# DESCRIPTION OF THE TASK
Filter the entries for lines with the word "both".

# Records from a dataset
Content starts

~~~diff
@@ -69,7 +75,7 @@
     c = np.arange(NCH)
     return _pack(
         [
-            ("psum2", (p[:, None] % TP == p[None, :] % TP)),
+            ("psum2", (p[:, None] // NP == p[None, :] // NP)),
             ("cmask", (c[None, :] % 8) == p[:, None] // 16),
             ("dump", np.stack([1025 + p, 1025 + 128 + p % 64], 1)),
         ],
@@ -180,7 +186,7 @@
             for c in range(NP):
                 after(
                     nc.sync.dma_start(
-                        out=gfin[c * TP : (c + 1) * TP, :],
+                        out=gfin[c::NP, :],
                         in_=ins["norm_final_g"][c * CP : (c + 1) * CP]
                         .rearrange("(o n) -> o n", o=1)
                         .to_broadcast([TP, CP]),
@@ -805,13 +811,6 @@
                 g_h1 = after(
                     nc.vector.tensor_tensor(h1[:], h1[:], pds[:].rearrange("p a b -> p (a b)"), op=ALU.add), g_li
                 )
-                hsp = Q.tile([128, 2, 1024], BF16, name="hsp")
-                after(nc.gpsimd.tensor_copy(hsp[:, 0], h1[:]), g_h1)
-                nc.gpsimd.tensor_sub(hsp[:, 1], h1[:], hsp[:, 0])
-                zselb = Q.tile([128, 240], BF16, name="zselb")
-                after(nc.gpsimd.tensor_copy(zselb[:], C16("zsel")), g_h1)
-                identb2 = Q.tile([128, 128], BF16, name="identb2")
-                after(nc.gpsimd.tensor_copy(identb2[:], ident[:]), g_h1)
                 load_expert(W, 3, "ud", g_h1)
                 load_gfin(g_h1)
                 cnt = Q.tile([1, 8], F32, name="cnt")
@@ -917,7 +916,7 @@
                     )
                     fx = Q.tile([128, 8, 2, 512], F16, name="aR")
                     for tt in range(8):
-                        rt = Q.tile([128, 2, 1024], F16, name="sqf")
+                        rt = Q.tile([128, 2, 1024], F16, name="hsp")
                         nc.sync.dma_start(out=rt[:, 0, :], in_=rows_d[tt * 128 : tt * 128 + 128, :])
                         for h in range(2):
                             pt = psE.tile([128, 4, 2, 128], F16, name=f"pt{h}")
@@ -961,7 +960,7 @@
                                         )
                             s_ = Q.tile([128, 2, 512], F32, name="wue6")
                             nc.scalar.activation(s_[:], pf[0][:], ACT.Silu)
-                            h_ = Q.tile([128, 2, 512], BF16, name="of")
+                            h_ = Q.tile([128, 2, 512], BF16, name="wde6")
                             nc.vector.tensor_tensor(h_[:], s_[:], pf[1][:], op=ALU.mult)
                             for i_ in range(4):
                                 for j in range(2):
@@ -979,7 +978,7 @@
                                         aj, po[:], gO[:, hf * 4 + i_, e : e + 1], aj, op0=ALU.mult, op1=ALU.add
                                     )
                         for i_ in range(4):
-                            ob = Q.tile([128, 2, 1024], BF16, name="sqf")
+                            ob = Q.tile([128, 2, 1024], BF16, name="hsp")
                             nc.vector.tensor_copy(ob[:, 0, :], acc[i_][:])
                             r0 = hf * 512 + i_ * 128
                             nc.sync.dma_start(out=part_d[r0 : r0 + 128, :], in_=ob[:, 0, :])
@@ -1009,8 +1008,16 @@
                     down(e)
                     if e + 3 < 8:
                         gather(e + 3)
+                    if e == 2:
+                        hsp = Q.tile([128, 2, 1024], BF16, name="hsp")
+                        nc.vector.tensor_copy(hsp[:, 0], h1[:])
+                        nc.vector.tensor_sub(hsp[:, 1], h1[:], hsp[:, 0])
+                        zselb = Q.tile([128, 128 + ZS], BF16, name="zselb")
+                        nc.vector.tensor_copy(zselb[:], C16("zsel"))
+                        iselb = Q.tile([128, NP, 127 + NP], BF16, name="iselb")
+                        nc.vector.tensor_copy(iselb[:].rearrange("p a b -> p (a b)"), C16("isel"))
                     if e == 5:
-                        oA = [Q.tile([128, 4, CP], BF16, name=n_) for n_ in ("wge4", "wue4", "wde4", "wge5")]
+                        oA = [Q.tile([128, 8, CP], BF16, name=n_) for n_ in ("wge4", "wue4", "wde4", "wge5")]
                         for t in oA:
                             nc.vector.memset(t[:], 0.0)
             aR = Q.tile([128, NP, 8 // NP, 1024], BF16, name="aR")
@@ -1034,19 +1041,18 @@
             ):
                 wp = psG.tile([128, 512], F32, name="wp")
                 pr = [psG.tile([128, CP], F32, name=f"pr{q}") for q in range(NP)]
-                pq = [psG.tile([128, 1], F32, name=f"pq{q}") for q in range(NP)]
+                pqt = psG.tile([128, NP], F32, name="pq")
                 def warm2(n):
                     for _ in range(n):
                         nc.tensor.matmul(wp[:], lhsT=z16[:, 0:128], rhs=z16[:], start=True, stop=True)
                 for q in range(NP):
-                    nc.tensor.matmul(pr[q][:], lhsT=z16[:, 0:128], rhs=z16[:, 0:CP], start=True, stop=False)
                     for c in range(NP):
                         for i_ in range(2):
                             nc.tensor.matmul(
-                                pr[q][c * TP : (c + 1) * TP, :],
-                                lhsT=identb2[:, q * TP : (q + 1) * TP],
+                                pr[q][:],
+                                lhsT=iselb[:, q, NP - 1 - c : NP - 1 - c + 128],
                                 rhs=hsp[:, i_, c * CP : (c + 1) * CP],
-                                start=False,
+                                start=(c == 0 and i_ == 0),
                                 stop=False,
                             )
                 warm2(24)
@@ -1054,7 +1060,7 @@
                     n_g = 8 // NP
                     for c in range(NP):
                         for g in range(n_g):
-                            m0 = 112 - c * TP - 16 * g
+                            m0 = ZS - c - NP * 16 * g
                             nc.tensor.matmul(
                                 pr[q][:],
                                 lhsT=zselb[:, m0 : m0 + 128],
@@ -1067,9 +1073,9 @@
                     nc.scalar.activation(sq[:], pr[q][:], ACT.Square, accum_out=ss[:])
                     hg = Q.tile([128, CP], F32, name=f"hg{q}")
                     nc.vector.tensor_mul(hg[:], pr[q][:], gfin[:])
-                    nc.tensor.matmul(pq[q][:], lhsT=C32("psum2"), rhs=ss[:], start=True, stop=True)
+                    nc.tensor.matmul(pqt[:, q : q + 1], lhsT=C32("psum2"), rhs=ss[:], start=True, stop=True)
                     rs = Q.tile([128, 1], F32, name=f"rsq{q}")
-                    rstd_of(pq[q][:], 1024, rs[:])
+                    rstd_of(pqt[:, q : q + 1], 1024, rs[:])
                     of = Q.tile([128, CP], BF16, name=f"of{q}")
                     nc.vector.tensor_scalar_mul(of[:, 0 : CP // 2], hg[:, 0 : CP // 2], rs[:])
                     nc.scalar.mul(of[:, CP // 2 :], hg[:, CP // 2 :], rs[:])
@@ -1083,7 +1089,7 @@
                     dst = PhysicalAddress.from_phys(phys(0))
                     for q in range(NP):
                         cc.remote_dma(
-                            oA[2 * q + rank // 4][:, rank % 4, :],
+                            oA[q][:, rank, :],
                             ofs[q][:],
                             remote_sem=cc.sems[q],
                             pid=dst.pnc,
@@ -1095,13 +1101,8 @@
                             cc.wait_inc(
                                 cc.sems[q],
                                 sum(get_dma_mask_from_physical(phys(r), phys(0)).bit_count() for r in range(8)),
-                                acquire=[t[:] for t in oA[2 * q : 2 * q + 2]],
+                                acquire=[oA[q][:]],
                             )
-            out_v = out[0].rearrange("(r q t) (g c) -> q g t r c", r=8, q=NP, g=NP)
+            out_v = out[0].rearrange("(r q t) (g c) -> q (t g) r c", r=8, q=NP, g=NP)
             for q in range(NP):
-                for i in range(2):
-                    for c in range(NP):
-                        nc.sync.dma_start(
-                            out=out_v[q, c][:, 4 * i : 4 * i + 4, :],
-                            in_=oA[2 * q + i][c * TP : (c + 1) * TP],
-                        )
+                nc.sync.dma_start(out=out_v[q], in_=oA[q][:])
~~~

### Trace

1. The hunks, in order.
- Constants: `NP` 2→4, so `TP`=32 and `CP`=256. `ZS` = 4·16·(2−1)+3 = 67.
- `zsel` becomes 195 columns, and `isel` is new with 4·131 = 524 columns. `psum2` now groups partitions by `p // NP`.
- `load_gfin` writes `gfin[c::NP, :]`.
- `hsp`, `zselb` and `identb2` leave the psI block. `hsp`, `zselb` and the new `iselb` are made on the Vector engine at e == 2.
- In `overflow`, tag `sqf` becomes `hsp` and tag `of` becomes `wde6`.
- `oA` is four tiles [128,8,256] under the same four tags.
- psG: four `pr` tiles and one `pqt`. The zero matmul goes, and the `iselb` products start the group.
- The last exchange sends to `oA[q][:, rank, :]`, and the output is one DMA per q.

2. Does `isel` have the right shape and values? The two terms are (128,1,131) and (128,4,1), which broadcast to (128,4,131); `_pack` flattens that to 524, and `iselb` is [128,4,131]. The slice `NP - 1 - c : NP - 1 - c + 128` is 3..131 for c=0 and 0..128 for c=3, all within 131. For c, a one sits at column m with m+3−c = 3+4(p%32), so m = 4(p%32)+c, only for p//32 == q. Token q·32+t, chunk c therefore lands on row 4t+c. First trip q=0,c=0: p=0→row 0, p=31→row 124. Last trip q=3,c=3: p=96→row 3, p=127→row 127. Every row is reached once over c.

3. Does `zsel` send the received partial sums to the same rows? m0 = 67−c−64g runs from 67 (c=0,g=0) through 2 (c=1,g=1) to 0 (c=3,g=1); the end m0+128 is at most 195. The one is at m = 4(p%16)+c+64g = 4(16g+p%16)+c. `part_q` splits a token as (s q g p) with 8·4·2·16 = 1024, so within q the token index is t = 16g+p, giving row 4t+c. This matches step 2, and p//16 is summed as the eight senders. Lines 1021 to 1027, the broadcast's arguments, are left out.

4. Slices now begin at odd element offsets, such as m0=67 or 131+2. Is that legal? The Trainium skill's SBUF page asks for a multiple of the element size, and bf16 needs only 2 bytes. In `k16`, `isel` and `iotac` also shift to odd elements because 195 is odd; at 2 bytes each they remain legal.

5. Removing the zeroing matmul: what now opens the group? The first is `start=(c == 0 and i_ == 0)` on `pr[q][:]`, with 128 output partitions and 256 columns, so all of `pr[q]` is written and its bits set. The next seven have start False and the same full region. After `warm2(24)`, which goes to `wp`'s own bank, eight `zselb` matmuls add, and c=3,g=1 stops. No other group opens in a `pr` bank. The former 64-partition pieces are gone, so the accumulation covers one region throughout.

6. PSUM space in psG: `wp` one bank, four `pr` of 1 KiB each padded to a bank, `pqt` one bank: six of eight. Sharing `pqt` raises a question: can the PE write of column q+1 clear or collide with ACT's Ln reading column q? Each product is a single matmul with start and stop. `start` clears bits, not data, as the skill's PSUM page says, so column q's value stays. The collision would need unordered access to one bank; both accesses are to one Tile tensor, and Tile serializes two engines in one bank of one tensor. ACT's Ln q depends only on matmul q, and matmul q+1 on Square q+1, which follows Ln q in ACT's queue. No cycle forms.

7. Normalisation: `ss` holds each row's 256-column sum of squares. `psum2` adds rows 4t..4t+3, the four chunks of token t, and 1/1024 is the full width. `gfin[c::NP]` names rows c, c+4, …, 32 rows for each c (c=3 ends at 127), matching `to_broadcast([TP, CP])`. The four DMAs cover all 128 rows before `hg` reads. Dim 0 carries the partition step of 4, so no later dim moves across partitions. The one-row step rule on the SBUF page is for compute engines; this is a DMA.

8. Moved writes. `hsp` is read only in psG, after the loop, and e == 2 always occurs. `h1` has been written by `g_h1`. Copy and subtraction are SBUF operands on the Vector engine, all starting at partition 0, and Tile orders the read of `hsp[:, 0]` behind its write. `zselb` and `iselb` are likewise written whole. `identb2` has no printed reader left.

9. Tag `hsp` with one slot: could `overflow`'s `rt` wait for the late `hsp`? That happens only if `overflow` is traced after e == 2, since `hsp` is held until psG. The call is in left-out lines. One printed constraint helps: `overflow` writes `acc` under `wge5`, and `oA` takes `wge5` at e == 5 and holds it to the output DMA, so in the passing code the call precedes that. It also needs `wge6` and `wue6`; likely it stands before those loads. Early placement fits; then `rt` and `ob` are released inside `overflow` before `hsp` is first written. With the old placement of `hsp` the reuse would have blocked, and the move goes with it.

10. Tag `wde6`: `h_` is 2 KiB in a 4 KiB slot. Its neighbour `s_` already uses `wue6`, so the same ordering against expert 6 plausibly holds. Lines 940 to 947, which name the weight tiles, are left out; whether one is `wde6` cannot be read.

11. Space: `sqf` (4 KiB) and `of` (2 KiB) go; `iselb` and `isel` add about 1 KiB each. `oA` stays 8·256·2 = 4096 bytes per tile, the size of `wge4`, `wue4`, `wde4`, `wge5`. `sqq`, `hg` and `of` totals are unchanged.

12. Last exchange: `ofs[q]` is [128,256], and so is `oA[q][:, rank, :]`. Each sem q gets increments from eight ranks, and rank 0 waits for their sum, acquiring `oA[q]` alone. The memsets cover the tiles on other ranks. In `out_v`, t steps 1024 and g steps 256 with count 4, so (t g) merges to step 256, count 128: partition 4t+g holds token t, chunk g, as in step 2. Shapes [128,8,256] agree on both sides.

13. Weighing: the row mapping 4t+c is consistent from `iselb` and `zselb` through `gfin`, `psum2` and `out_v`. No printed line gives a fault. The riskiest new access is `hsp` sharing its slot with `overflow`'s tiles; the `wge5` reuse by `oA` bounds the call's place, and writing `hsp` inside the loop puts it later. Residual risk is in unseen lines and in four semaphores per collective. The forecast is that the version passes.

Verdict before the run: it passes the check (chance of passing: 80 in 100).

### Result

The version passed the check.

Content ends

# TASK RESPONSE
6. PSUM space in psG: `wp` one bank, four `pr` of 1 KiB each padded to a bank, `pqt` one bank: six of eight. Sharing `pqt` raises a question: can the PE write of column q+1 clear or collide with ACT's Ln reading column q? Each product is a single matmul with start and stop. `start` clears bits, not data, as the skill's PSUM page says, so column q's value stays. The collision would need unordered access to one bank; both accesses are to one Tile tensor, and Tile serializes two engines in one bank of one tensor. ACT's Ln q depends only on matmul q, and matmul q+1 on Square q+1, which follows Ln q in ACT's queue. No cycle forms.
12. Last exchange: `ofs[q]` is [128,256], and so is `oA[q][:, rank, :]`. Each sem q gets increments from eight ranks, and rank 0 waits for their sum, acquiring `oA[q]` alone. The memsets cover the tiles on other ranks. In `out_v`, t steps 1024 and g steps 256 with count 4, so (t g) merges to step 256, count 128: partition 4t+g holds token t, chunk g, as in step 2. Shapes [128,8,256] agree on both sides.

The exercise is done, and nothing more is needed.